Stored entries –
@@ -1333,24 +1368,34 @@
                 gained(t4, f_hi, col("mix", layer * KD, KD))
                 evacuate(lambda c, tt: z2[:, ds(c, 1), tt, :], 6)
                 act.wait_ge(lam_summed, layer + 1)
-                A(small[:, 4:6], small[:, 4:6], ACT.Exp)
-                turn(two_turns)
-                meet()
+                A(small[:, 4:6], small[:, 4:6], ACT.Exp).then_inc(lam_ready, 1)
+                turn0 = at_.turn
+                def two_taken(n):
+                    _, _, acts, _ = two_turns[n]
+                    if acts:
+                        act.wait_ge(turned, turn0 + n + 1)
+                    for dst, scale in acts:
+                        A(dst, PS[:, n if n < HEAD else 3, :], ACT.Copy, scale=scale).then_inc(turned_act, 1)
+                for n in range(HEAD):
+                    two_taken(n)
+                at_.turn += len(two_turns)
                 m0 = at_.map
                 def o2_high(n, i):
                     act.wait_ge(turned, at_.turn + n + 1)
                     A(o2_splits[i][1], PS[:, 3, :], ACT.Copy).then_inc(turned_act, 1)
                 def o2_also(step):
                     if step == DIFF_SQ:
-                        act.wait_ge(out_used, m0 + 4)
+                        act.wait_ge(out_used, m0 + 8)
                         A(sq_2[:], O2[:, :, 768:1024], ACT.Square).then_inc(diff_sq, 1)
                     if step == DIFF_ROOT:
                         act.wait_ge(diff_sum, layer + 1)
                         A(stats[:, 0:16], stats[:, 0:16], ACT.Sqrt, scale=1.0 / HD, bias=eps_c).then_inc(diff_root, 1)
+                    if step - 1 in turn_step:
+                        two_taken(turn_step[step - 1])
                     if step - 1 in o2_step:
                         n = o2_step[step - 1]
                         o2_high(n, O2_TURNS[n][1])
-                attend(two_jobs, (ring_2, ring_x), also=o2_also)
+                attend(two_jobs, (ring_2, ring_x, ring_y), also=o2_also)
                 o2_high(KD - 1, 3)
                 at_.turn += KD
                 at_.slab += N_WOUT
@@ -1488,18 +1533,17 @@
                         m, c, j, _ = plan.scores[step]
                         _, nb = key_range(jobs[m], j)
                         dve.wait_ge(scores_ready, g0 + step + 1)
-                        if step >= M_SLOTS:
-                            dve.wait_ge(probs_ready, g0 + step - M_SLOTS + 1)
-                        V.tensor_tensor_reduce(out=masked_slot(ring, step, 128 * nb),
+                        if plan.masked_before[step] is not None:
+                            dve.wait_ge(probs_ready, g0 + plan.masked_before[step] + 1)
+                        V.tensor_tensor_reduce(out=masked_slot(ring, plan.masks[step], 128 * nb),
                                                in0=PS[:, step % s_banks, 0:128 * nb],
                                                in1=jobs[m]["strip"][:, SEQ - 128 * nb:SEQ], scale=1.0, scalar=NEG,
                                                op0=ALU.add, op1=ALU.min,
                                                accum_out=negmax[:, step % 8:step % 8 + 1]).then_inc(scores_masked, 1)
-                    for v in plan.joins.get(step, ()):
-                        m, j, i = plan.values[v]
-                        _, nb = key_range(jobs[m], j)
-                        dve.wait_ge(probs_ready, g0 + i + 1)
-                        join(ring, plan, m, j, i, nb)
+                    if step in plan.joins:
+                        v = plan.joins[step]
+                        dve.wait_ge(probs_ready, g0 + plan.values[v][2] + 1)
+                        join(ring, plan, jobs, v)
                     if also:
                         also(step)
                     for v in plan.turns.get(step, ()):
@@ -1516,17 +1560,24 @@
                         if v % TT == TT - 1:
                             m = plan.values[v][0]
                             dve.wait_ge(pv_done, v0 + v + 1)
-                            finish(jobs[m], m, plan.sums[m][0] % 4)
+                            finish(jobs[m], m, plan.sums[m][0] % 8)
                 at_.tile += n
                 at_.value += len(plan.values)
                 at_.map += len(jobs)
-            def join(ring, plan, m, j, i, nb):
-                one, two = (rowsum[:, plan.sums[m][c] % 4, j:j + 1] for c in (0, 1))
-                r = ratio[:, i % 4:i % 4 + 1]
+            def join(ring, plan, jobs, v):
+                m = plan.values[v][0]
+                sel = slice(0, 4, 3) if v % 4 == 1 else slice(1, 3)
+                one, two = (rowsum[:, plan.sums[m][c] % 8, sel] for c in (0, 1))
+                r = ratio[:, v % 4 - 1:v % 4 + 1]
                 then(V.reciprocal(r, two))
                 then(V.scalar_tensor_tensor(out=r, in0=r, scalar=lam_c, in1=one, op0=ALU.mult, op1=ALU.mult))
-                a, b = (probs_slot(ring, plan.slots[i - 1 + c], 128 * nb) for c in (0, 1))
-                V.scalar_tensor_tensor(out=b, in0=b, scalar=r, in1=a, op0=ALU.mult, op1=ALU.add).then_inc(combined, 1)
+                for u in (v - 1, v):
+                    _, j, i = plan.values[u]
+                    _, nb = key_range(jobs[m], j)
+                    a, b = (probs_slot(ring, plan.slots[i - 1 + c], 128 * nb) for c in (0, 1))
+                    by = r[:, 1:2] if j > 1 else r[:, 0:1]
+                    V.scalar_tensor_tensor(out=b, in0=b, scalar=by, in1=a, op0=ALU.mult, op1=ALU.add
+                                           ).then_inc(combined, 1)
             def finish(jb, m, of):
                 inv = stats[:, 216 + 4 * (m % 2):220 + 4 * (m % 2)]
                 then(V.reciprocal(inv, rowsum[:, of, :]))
--
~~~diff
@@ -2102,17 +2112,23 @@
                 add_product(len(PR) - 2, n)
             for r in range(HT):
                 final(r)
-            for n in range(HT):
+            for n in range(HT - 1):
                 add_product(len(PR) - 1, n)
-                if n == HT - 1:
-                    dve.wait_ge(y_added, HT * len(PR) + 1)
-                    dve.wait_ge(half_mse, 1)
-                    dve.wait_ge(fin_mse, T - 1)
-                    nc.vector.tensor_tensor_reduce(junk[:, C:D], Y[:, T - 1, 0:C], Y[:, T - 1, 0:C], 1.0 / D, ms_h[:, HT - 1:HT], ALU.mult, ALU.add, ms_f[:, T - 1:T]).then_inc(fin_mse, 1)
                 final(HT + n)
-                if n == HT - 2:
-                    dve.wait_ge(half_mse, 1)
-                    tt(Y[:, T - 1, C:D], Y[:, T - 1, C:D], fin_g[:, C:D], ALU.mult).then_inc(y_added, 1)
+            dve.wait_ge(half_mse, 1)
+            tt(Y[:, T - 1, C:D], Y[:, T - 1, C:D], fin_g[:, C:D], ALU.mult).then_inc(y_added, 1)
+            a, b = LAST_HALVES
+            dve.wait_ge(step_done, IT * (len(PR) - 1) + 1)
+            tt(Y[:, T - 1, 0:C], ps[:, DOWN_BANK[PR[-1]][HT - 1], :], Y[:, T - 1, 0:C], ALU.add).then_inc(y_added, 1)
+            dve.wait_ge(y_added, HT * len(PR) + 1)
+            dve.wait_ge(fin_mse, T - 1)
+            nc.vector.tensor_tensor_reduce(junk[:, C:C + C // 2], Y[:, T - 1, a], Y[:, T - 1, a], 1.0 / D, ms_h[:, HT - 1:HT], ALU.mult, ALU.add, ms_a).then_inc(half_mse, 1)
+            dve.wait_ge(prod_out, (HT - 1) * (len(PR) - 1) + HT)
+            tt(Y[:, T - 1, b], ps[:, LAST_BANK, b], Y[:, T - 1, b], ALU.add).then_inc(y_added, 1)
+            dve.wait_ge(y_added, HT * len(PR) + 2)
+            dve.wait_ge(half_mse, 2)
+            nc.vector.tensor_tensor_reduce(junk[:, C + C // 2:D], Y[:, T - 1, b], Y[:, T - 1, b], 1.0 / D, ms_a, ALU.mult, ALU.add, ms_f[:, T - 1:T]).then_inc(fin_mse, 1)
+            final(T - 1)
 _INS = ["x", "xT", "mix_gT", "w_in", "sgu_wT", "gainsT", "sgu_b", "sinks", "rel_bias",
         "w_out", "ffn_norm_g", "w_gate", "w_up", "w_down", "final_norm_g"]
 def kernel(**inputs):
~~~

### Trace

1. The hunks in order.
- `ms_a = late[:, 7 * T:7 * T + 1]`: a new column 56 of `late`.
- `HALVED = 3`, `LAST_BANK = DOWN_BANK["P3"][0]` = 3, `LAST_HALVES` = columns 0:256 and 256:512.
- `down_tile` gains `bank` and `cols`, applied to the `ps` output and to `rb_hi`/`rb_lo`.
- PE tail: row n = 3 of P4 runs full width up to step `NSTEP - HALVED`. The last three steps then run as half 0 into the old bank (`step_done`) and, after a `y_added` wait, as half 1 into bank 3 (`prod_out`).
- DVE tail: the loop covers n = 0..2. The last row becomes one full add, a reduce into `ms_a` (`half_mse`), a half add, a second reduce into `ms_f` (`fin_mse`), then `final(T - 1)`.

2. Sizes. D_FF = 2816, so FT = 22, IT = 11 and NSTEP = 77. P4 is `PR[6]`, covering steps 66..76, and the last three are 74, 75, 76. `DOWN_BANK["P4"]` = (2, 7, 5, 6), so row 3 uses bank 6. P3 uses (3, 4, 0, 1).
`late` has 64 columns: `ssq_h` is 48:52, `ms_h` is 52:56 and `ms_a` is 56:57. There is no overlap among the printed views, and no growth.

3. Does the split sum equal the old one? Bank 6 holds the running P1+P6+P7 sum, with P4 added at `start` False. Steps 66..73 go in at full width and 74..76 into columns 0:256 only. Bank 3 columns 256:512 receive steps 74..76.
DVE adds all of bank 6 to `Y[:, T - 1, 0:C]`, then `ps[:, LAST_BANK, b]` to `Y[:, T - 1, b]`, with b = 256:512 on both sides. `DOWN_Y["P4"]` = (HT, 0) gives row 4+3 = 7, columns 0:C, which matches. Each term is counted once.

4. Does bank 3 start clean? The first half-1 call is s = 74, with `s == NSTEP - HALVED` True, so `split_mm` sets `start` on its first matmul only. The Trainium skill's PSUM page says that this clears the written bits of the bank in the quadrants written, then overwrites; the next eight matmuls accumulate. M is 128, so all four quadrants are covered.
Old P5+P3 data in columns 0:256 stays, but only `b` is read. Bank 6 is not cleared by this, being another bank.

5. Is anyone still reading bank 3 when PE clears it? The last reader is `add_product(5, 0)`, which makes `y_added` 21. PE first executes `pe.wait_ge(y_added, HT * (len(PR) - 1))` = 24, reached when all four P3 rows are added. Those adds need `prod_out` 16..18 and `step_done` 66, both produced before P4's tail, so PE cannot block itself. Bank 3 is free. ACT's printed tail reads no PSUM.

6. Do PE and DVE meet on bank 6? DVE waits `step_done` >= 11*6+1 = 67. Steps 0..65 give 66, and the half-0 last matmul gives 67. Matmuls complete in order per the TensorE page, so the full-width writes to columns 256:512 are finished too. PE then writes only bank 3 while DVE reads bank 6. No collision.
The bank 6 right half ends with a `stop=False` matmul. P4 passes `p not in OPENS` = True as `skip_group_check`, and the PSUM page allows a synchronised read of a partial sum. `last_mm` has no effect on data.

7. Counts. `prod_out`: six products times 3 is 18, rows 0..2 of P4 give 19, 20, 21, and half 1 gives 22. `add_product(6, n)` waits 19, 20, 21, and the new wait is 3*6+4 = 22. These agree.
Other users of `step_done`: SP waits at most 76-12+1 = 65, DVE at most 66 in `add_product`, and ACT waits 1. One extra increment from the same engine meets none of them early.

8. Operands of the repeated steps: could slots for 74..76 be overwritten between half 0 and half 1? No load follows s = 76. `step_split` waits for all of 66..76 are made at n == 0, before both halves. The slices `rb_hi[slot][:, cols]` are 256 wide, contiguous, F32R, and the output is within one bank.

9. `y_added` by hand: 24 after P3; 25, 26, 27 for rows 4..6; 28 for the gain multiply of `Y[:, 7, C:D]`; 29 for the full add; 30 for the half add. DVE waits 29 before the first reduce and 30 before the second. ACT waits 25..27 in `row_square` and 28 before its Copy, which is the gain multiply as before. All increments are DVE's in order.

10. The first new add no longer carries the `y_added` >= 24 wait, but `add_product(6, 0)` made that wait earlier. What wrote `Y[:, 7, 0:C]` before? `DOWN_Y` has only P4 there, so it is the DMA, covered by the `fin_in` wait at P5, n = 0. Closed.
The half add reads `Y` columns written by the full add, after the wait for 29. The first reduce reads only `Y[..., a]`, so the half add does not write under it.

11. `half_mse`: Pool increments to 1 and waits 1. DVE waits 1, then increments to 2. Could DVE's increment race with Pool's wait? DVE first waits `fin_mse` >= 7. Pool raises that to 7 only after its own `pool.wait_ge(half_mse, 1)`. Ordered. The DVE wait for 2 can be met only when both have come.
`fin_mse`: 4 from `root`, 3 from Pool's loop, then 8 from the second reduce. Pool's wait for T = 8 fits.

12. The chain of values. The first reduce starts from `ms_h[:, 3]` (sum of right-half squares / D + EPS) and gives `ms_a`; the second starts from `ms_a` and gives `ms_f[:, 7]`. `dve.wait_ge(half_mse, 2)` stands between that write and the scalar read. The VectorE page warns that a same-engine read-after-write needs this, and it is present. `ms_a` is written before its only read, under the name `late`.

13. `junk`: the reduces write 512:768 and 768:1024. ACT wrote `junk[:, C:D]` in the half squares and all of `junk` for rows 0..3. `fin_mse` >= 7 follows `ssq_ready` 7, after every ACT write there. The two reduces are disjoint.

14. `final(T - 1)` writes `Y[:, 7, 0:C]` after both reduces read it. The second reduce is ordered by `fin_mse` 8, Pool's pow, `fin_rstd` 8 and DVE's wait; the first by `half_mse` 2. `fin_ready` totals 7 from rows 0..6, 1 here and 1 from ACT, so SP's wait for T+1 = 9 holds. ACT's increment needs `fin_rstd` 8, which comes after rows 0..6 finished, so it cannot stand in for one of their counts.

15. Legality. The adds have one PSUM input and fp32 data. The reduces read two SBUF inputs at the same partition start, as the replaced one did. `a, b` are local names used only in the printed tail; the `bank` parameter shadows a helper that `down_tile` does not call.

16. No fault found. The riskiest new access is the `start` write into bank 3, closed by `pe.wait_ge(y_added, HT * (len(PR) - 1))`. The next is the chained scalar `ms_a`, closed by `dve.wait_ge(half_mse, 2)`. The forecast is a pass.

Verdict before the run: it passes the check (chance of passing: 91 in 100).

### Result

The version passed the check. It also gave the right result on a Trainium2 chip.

How to complete this task – Please copy out each line in the entries that mentions the string "three".

Exercise response –
- PE tail: row n = 3 of P4 runs full width up to step `NSTEP - HALVED`. The last three steps then run as half 0 into the old bank (`step_done`) and, after a `y_added` wait, as half 1 into bank 3 (`prod_out`).
2. Sizes. D_FF = 2816, so FT = 22, IT = 11 and NSTEP = 77. P4 is `PR[6]`, covering steps 66..76, and the last three are 74, 75, 76. `DOWN_BANK["P4"]` = (2, 7, 5, 6), so row 3 uses bank 6. P3 uses (3, 4, 0, 1).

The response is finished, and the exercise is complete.